#### [WHAT THIS TASK INVOLVES]
Using the material below, print the line that contains "13. Weighing. The", the line that contains "(The other workers'", and every line in between, exactly and nothing else.

#### [DATA SUPPLIED]

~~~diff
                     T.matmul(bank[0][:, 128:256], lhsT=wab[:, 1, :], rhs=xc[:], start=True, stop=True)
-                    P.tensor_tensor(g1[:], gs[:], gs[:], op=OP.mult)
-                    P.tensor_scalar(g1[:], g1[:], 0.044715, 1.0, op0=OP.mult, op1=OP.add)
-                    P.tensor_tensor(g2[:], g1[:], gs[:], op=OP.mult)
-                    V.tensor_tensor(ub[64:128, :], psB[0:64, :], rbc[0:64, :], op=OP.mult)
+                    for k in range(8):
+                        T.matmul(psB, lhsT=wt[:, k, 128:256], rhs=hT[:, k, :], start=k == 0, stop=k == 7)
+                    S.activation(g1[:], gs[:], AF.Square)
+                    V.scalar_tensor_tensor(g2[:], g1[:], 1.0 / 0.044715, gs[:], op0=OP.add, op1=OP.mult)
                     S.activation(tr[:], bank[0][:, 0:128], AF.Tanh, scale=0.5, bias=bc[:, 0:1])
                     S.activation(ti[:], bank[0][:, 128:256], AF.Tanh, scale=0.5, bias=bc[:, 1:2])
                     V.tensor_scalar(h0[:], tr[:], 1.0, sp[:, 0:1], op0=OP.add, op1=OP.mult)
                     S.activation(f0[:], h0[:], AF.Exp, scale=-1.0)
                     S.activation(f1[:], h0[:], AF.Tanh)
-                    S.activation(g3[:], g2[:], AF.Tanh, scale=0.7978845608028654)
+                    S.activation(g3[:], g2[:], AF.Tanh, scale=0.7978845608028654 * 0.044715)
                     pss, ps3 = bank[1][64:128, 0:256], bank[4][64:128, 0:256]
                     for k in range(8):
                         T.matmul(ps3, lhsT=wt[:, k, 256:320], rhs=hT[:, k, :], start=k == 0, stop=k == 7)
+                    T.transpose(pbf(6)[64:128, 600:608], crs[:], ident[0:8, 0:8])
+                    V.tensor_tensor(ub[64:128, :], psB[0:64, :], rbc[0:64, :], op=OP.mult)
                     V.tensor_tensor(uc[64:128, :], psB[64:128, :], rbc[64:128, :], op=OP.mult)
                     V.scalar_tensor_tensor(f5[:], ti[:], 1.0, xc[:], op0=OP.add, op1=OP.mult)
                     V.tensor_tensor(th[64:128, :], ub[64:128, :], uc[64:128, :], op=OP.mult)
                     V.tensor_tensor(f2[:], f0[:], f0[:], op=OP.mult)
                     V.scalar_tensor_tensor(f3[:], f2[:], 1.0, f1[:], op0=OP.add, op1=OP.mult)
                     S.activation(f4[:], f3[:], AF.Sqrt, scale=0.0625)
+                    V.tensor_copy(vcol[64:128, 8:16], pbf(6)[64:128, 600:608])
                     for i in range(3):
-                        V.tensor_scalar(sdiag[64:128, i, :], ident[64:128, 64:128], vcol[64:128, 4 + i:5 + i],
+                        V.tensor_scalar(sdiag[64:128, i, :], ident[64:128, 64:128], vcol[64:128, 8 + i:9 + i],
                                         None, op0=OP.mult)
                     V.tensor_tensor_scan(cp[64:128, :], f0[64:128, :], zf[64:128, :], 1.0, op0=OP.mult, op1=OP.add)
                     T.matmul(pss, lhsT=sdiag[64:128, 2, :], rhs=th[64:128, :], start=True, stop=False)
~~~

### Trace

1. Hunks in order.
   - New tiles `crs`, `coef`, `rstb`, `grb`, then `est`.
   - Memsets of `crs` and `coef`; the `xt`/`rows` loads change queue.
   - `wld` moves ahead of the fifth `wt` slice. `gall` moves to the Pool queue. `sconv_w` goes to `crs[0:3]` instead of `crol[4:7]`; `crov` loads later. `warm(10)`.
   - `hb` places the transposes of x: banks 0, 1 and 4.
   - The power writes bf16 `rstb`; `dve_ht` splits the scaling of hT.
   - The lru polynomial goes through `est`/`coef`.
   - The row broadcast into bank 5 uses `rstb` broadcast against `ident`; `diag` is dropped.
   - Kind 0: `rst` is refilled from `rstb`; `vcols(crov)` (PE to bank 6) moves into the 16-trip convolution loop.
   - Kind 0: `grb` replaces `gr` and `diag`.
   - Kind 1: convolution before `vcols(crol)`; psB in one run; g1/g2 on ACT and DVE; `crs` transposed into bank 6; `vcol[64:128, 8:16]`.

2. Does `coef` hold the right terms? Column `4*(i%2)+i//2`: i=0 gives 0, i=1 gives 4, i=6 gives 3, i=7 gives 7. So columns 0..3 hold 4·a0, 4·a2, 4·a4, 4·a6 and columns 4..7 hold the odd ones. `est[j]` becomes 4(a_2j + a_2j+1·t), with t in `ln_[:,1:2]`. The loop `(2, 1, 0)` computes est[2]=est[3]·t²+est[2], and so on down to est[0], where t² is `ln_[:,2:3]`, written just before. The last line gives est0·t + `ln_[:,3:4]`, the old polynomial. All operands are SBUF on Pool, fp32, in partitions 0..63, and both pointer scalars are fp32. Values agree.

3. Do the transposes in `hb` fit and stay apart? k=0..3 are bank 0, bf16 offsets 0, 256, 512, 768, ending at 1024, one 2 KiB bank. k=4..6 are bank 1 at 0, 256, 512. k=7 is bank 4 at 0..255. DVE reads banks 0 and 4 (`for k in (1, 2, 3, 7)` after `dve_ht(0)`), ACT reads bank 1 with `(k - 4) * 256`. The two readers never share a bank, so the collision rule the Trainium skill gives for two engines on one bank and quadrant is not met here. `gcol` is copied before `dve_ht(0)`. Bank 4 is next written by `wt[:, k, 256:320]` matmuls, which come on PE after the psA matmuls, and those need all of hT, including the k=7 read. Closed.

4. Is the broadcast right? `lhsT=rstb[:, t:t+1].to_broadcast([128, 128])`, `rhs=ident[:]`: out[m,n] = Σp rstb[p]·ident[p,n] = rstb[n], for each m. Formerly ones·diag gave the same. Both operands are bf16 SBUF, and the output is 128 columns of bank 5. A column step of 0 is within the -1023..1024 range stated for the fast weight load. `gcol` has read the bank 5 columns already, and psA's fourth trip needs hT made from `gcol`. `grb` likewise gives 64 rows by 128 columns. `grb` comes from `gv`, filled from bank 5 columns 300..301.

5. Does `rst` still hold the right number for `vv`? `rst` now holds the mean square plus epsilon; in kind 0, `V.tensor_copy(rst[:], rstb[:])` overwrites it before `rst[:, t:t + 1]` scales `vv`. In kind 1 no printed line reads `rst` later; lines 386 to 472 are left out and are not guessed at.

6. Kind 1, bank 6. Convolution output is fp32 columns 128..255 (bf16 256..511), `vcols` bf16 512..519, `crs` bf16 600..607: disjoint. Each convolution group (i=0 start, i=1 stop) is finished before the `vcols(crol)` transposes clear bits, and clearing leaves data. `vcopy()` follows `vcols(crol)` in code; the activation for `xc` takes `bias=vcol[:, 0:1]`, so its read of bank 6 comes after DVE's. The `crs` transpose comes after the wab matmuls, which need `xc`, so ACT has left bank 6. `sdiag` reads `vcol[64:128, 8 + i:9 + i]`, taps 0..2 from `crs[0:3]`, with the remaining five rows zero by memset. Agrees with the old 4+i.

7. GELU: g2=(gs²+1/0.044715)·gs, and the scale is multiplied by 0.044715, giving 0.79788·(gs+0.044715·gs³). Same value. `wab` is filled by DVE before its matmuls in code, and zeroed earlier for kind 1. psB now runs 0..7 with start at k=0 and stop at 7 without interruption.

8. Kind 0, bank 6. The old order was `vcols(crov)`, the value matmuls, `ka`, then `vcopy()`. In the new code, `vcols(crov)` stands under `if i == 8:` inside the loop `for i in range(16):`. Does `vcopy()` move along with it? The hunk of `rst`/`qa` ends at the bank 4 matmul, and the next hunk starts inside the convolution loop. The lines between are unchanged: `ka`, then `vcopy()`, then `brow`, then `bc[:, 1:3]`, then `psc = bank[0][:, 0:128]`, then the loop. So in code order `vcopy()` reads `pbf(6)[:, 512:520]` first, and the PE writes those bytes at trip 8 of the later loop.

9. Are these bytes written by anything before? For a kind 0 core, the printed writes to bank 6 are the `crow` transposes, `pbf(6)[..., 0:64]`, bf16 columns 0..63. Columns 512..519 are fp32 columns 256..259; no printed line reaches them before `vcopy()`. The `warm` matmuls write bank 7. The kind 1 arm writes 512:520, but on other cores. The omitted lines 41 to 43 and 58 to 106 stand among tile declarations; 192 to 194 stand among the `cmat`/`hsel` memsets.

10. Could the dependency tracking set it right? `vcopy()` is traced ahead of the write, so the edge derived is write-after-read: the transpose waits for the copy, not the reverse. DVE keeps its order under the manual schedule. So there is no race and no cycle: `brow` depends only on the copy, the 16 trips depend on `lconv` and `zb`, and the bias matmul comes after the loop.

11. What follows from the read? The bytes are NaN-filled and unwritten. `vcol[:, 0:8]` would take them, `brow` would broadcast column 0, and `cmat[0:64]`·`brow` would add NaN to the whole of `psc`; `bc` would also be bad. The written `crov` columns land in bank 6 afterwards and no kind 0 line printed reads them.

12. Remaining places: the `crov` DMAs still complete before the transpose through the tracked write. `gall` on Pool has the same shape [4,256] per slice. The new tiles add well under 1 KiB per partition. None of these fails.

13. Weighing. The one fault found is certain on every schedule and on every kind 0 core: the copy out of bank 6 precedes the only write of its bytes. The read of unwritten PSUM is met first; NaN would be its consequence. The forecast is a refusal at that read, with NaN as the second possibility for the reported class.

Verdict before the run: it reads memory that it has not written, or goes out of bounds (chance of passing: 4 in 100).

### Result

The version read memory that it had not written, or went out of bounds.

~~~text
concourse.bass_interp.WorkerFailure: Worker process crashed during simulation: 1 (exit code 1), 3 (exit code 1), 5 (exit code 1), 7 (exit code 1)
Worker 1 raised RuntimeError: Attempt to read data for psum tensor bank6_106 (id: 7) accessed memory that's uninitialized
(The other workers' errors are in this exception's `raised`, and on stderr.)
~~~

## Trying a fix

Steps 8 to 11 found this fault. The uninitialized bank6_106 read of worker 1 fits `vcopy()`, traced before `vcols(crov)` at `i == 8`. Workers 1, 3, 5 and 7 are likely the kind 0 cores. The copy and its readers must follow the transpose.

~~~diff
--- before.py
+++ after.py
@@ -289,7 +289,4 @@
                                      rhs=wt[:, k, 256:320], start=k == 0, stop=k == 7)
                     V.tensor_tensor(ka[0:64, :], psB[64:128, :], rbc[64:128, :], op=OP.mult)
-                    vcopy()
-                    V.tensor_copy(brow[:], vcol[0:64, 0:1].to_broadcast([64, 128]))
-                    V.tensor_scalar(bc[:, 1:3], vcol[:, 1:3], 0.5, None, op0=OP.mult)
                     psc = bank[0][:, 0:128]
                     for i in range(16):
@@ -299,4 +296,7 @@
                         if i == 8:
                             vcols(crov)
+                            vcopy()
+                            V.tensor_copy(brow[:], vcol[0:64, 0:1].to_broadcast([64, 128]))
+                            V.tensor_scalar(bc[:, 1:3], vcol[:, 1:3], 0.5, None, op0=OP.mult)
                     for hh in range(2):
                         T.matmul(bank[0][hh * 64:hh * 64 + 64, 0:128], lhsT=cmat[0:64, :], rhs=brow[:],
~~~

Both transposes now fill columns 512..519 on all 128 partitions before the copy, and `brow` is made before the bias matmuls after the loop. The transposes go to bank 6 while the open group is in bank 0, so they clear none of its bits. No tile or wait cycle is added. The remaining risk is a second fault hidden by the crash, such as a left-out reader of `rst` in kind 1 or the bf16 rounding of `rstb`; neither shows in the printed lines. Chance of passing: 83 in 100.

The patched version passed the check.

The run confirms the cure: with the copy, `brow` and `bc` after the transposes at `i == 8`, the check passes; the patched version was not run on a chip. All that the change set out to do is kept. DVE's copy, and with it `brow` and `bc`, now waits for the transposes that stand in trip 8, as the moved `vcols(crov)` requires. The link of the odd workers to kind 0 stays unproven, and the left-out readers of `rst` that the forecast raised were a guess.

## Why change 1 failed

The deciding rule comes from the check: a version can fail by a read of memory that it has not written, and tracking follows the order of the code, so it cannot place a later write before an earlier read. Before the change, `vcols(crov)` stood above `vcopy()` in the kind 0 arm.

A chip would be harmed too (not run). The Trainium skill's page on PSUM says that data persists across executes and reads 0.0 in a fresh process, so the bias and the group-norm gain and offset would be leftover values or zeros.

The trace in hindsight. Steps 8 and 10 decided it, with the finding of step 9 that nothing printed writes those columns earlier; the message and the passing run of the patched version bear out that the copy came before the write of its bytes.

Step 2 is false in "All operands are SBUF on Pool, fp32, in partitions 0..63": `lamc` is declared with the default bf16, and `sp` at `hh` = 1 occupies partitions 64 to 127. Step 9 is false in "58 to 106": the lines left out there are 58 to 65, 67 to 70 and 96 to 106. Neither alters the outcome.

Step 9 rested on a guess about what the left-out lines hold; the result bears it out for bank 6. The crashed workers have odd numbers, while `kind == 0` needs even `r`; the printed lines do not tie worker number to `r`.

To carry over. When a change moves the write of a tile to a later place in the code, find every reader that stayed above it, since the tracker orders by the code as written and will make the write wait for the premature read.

#### [RESPONSE]
13. Weighing. The one fault found is certain on every schedule and on every kind 0 core: the copy out of bank 6 precedes the only write of its bytes. The read of unwritten PSUM is met first; NaN would be its consequence. The forecast is a refusal at that read, with NaN as the second possibility for the reported class.

Verdict before the run: it reads memory that it has not written, or goes out of bounds (chance of passing: 4 in 100).

### Result

The version read memory that it had not written, or went out of bounds.

~~~text
concourse.bass_interp.WorkerFailure: Worker process crashed during simulation: 1 (exit code 1), 3 (exit code 1), 5 (exit code 1), 7 (exit code 1)
Worker 1 raised RuntimeError: Attempt to read data for psum tensor bank6_106 (id: 7) accessed memory that's uninitialized
(The other workers' errors are in this exception's `raised`, and on stderr.)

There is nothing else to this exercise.